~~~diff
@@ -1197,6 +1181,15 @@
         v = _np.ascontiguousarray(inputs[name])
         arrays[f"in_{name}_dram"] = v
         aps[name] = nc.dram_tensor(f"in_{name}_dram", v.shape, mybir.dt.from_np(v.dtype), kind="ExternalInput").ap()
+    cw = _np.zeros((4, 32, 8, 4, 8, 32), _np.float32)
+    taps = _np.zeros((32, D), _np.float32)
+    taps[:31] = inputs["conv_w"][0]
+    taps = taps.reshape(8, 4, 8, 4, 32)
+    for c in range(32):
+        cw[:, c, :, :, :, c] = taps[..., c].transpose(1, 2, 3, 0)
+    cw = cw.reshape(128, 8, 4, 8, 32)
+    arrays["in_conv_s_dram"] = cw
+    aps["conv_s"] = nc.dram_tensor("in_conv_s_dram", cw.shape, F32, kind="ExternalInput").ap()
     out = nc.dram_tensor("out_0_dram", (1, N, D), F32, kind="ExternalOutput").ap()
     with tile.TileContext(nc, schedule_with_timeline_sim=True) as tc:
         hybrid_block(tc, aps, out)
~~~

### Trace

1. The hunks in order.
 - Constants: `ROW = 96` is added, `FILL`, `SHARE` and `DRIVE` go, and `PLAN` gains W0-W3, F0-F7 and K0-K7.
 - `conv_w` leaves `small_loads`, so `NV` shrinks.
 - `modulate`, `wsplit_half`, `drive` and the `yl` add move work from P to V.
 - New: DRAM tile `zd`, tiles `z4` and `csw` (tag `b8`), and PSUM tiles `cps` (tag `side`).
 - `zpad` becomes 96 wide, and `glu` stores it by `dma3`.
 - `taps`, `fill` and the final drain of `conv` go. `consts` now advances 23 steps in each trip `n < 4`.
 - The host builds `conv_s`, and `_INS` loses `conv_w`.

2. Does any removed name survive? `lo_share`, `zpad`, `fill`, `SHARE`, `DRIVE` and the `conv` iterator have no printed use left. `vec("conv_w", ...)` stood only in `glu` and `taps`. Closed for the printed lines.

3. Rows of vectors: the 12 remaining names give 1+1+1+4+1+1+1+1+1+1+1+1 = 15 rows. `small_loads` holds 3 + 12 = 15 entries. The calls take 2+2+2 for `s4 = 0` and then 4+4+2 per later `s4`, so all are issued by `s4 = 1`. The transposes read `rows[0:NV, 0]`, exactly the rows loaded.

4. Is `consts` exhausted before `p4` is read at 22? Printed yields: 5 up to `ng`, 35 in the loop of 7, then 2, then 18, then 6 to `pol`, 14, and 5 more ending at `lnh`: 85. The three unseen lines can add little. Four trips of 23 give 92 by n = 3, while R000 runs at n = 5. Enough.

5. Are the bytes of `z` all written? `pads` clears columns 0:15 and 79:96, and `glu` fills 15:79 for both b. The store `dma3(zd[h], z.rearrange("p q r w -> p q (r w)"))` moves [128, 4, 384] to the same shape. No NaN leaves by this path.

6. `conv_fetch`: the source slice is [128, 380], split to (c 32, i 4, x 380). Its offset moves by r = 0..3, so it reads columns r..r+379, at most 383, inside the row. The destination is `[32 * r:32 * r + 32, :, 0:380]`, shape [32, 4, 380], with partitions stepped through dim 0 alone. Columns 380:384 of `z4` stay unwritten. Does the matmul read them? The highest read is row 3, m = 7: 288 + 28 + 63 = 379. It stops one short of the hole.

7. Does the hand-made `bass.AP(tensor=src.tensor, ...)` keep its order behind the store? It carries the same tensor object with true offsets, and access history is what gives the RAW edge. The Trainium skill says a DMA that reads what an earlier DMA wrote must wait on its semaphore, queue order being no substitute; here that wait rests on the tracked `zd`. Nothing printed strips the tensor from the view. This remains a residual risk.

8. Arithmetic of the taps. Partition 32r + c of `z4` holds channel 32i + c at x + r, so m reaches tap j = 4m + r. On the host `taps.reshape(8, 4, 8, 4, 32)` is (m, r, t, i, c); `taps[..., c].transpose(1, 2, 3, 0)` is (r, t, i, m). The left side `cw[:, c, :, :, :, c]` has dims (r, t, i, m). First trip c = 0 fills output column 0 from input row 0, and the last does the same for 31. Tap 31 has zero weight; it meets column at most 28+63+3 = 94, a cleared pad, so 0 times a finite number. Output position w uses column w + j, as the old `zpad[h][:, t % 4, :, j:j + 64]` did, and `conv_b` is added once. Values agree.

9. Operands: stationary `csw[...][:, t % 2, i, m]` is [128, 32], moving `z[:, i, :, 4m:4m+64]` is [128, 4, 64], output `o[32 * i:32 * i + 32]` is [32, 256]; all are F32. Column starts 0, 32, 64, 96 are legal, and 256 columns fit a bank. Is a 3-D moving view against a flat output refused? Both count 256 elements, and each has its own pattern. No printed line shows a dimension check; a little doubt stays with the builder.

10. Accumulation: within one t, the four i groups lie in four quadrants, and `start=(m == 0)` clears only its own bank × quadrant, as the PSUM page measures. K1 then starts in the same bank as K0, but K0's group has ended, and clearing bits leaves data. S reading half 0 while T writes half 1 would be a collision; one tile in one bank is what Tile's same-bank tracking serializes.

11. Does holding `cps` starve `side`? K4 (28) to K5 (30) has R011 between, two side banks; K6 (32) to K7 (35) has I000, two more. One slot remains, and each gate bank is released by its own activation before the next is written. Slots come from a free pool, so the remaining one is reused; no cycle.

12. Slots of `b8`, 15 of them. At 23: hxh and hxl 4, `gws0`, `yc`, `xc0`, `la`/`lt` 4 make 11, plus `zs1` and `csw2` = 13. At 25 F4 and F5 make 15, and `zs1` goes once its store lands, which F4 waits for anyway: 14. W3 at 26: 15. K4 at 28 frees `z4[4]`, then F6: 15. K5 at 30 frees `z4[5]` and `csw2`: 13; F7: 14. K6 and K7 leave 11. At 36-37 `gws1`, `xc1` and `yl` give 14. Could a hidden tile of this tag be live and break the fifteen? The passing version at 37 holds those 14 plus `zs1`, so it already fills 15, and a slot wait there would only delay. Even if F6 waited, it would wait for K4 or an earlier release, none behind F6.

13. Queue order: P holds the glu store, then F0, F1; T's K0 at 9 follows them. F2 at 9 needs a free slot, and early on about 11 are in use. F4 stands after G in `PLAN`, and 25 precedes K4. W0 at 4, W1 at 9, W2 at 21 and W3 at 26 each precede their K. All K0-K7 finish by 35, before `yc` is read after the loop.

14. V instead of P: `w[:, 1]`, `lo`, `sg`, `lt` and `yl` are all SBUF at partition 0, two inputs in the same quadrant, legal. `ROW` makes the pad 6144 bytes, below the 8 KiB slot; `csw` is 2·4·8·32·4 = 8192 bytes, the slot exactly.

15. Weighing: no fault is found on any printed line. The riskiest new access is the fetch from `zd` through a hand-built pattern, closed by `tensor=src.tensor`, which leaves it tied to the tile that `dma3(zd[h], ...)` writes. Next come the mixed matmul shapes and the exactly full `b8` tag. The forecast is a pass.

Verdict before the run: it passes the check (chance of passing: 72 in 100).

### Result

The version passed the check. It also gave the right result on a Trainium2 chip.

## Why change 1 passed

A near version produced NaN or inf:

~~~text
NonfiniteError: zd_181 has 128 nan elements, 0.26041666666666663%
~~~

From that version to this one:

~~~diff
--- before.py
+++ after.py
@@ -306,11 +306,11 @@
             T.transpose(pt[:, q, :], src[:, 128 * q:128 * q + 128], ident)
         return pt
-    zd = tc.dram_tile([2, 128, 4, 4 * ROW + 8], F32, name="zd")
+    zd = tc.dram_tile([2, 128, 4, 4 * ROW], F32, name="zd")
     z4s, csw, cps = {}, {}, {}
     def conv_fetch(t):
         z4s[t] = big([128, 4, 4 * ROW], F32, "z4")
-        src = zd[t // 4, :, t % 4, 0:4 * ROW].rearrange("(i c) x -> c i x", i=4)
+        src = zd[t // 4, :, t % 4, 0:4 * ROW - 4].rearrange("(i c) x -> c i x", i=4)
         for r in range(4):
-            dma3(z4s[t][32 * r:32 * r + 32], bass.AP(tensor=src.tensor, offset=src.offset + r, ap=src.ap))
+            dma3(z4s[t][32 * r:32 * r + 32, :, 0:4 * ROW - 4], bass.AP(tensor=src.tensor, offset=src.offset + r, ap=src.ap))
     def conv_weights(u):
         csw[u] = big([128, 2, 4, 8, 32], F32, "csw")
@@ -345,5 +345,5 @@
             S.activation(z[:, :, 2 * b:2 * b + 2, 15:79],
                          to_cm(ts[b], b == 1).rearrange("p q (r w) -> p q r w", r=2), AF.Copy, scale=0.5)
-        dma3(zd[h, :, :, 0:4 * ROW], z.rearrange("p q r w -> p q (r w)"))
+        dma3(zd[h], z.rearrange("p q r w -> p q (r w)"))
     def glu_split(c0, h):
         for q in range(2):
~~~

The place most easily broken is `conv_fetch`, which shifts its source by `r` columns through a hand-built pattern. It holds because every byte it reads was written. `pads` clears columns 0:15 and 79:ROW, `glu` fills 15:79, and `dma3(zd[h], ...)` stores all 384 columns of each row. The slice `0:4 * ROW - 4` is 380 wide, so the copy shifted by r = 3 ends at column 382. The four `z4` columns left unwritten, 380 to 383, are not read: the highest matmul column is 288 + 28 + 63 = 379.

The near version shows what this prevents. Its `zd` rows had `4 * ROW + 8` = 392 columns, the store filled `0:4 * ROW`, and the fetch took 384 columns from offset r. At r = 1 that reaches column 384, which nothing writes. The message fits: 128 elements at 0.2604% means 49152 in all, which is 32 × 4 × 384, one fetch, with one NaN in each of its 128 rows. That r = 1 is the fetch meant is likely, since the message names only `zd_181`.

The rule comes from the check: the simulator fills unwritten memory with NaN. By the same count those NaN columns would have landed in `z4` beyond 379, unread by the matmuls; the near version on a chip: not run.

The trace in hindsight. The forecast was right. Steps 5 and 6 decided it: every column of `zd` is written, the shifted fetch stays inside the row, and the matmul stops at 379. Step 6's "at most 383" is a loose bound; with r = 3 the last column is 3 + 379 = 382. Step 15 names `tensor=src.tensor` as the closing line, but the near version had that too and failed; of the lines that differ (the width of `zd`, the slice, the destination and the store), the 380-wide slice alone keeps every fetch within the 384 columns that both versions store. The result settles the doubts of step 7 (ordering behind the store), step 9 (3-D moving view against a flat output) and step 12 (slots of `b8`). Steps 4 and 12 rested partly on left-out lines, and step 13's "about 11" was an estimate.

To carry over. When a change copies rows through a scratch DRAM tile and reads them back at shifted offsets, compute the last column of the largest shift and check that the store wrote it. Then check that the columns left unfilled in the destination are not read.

.....

- Work instructions
Go through the data and show every line where "bytes" occurs.

- Result
5. Are the bytes of `z` all written? `pads` clears columns 0:15 and 79:96, and `glu` fills 15:79 for both b. The store `dma3(zd[h], z.rearrange("p q r w -> p q (r w)"))` moves [128, 4, 384] to the same shape. No NaN leaves by this path.
14. V instead of P: `w[:, 1]`, `lo`, `sg`, `lt` and `yl` are all SBUF at partition 0, two inputs in the same quadrant, legal. `ROW` makes the pad 6144 bytes, below the 8 KiB slot; `csw` is 2·4·8·32·4 = 8192 bytes, the slot exactly.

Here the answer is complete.